___ Input

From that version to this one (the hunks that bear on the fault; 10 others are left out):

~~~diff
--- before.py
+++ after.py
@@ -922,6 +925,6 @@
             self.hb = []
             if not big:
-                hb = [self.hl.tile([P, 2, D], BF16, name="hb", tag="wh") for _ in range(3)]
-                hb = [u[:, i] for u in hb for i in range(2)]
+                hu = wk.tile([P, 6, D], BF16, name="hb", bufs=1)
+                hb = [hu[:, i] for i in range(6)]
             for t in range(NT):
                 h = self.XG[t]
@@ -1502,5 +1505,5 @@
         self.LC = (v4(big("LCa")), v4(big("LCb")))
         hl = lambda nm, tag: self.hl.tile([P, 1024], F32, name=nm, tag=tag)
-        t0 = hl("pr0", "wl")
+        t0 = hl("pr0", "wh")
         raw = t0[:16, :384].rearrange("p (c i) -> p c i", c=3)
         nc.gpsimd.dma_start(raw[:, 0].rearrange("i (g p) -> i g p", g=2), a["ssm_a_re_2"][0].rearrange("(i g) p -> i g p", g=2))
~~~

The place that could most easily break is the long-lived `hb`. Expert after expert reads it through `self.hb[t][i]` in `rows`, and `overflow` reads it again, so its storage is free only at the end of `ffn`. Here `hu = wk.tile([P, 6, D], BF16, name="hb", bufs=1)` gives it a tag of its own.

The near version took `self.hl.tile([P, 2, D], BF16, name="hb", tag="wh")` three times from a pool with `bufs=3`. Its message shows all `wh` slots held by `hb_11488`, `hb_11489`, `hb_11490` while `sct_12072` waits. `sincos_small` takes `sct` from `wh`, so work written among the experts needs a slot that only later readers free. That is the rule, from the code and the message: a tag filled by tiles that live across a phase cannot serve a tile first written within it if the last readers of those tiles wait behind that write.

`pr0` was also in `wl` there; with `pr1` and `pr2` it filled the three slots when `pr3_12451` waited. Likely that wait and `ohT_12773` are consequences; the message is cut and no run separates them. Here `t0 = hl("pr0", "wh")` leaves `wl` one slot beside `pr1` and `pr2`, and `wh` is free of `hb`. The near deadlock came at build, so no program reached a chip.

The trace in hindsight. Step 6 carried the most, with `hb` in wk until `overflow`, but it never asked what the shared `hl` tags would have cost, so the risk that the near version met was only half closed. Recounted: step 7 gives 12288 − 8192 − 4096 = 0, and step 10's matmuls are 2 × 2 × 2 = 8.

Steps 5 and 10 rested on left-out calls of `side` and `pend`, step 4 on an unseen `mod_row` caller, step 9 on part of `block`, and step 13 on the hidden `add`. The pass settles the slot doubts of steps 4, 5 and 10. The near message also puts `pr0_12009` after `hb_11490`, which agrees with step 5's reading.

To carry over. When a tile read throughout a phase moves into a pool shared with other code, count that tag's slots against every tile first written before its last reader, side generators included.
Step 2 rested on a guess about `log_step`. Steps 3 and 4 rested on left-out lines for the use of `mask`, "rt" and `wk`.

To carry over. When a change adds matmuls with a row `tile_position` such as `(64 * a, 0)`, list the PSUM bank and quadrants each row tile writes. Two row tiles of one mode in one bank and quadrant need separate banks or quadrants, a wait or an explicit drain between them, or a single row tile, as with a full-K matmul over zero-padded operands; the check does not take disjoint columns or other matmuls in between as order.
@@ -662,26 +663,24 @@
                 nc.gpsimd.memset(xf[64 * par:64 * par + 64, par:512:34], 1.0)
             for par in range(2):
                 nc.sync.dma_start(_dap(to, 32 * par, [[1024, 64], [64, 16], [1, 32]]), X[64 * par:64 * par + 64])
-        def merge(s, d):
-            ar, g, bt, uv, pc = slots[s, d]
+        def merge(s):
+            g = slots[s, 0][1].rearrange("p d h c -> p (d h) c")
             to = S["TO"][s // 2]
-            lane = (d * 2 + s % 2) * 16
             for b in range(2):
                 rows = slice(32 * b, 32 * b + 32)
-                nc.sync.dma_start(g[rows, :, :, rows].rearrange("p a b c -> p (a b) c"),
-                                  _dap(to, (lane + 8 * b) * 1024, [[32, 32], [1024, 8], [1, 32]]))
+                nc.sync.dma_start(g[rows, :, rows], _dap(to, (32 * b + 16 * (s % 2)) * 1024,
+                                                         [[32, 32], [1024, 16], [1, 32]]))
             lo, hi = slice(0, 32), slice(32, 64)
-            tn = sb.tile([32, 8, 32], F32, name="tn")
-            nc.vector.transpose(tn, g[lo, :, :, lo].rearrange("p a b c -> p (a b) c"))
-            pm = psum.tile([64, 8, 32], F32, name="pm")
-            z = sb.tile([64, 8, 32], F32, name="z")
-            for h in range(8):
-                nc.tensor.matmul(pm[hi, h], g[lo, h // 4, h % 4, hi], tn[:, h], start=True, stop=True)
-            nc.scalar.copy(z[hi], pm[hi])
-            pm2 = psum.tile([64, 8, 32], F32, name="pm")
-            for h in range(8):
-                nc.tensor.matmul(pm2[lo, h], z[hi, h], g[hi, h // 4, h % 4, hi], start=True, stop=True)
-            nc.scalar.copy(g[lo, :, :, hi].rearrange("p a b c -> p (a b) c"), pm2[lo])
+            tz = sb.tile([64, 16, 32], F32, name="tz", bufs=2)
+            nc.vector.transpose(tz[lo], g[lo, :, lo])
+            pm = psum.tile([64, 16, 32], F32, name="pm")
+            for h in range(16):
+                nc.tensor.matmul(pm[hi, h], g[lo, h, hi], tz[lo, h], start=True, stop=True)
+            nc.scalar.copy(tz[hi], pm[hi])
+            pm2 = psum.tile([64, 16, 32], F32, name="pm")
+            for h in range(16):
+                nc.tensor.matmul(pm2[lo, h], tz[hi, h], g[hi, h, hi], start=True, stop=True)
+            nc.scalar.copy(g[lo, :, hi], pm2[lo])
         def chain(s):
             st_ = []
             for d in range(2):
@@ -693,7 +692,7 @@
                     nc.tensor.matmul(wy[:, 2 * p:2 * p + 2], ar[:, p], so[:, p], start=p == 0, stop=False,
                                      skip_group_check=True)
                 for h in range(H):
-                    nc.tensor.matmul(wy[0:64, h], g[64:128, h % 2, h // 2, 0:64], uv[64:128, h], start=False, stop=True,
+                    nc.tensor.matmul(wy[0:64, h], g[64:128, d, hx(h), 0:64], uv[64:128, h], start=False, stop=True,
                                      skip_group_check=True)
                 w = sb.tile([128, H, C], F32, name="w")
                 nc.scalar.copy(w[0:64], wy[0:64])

______

* [Requirement]:
Retype the entries one by one, exactly.

* [Finished exercise]:
From that version to this one (the hunks that bear on the fault; 10 others are left out):

~~~diff
--- before.py
+++ after.py
@@ -922,6 +925,6 @@
             self.hb = []
             if not big:
-                hb = [self.hl.tile([P, 2, D], BF16, name="hb", tag="wh") for _ in range(3)]
-                hb = [u[:, i] for u in hb for i in range(2)]
+                hu = wk.tile([P, 6, D], BF16, name="hb", bufs=1)
+                hb = [hu[:, i] for i in range(6)]
             for t in range(NT):
                 h = self.XG[t]
@@ -1502,5 +1505,5 @@
         self.LC = (v4(big("LCa")), v4(big("LCb")))
         hl = lambda nm, tag: self.hl.tile([P, 1024], F32, name=nm, tag=tag)
-        t0 = hl("pr0", "wl")
+        t0 = hl("pr0", "wh")
         raw = t0[:16, :384].rearrange("p (c i) -> p c i", c=3)
         nc.gpsimd.dma_start(raw[:, 0].rearrange("i (g p) -> i g p", g=2), a["ssm_a_re_2"][0].rearrange("(i g) p -> i g p", g=2))
~~~

The place that could most easily break is the long-lived `hb`. Expert after expert reads it through `self.hb[t][i]` in `rows`, and `overflow` reads it again, so its storage is free only at the end of `ffn`. Here `hu = wk.tile([P, 6, D], BF16, name="hb", bufs=1)` gives it a tag of its own.

The near version took `self.hl.tile([P, 2, D], BF16, name="hb", tag="wh")` three times from a pool with `bufs=3`. Its message shows all `wh` slots held by `hb_11488`, `hb_11489`, `hb_11490` while `sct_12072` waits. `sincos_small` takes `sct` from `wh`, so work written among the experts needs a slot that only later readers free. That is the rule, from the code and the message: a tag filled by tiles that live across a phase cannot serve a tile first written within it if the last readers of those tiles wait behind that write.

`pr0` was also in `wl` there; with `pr1` and `pr2` it filled the three slots when `pr3_12451` waited. Likely that wait and `ohT_12773` are consequences; the message is cut and no run separates them. Here `t0 = hl("pr0", "wh")` leaves `wl` one slot beside `pr1` and `pr2`, and `wh` is free of `hb`. The near deadlock came at build, so no program reached a chip.

The trace in hindsight. Step 6 carried the most, with `hb` in wk until `overflow`, but it never asked what the shared `hl` tags would have cost, so the risk that the near version met was only half closed. Recounted: step 7 gives 12288 − 8192 − 4096 = 0, and step 10's matmuls are 2 × 2 × 2 = 8.

Steps 5 and 10 rested on left-out calls of `side` and `pend`, step 4 on an unseen `mod_row` caller, step 9 on part of `block`, and step 13 on the hidden `add`. The pass settles the slot doubts of steps 4, 5 and 10. The near message also puts `pr0_12009` after `hb_11490`, which agrees with step 5's reading.

To carry over. When a tile read throughout a phase moves into a pool shared with other code, count that tag's slots against every tile first written before its last reader, side generators included.
Step 2 rested on a guess about `log_step`. Steps 3 and 4 rested on left-out lines for the use of `mask`, "rt" and `wk`.

To carry over. When a change adds matmuls with a row `tile_position` such as `(64 * a, 0)`, list the PSUM bank and quadrants each row tile writes. Two row tiles of one mode in one bank and quadrant need separate banks or quadrants, a wait or an explicit drain between them, or a single row tile, as with a full-K matmul over zero-padded operands; the check does not take disjoint columns or other matmuls in between as order.
@@ -662,26 +663,24 @@
                 nc.gpsimd.memset(xf[64 * par:64 * par + 64, par:512:34], 1.0)
             for par in range(2):
                 nc.sync.dma_start(_dap(to, 32 * par, [[1024, 64], [64, 16], [1, 32]]), X[64 * par:64 * par + 64])
-        def merge(s, d):
-            ar, g, bt, uv, pc = slots[s, d]
+        def merge(s):
+            g = slots[s, 0][1].rearrange("p d h c -> p (d h) c")
             to = S["TO"][s // 2]
-            lane = (d * 2 + s % 2) * 16
             for b in range(2):
                 rows = slice(32 * b, 32 * b + 32)
-                nc.sync.dma_start(g[rows, :, :, rows].rearrange("p a b c -> p (a b) c"),
-                                  _dap(to, (lane + 8 * b) * 1024, [[32, 32], [1024, 8], [1, 32]]))
+                nc.sync.dma_start(g[rows, :, rows], _dap(to, (32 * b + 16 * (s % 2)) * 1024,
+                                                         [[32, 32], [1024, 16], [1, 32]]))
             lo, hi = slice(0, 32), slice(32, 64)
-            tn = sb.tile([32, 8, 32], F32, name="tn")
-            nc.vector.transpose(tn, g[lo, :, :, lo].rearrange("p a b c -> p (a b) c"))
-            pm = psum.tile([64, 8, 32], F32, name="pm")
-            z = sb.tile([64, 8, 32], F32, name="z")
-            for h in range(8):
-                nc.tensor.matmul(pm[hi, h], g[lo, h // 4, h % 4, hi], tn[:, h], start=True, stop=True)
-            nc.scalar.copy(z[hi], pm[hi])
-            pm2 = psum.tile([64, 8, 32], F32, name="pm")
-            for h in range(8):
-                nc.tensor.matmul(pm2[lo, h], z[hi, h], g[hi, h // 4, h % 4, hi], start=True, stop=True)
-            nc.scalar.copy(g[lo, :, :, hi].rearrange("p a b c -> p (a b) c"), pm2[lo])
+            tz = sb.tile([64, 16, 32], F32, name="tz", bufs=2)
+            nc.vector.transpose(tz[lo], g[lo, :, lo])
+            pm = psum.tile([64, 16, 32], F32, name="pm")
+            for h in range(16):
+                nc.tensor.matmul(pm[hi, h], g[lo, h, hi], tz[lo, h], start=True, stop=True)
+            nc.scalar.copy(tz[hi], pm[hi])
+            pm2 = psum.tile([64, 16, 32], F32, name="pm")
+            for h in range(16):
+                nc.tensor.matmul(pm2[lo, h], tz[hi, h], g[hi, h, hi], start=True, stop=True)
+            nc.scalar.copy(g[lo, :, hi], pm2[lo])
         def chain(s):
             st_ = []
             for d in range(2):
@@ -693,7 +692,7 @@
                     nc.tensor.matmul(wy[:, 2 * p:2 * p + 2], ar[:, p], so[:, p], start=p == 0, stop=False,
                                      skip_group_check=True)
                 for h in range(H):
-                    nc.tensor.matmul(wy[0:64, h], g[64:128, h % 2, h // 2, 0:64], uv[64:128, h], start=False, stop=True,
+                    nc.tensor.matmul(wy[0:64, h], g[64:128, d, hx(h), 0:64], uv[64:128, h], start=False, stop=True,
                                      skip_group_check=True)
                 w = sb.tile([128, H, C], F32, name="w")
                 nc.scalar.copy(w[0:64], wy[0:64])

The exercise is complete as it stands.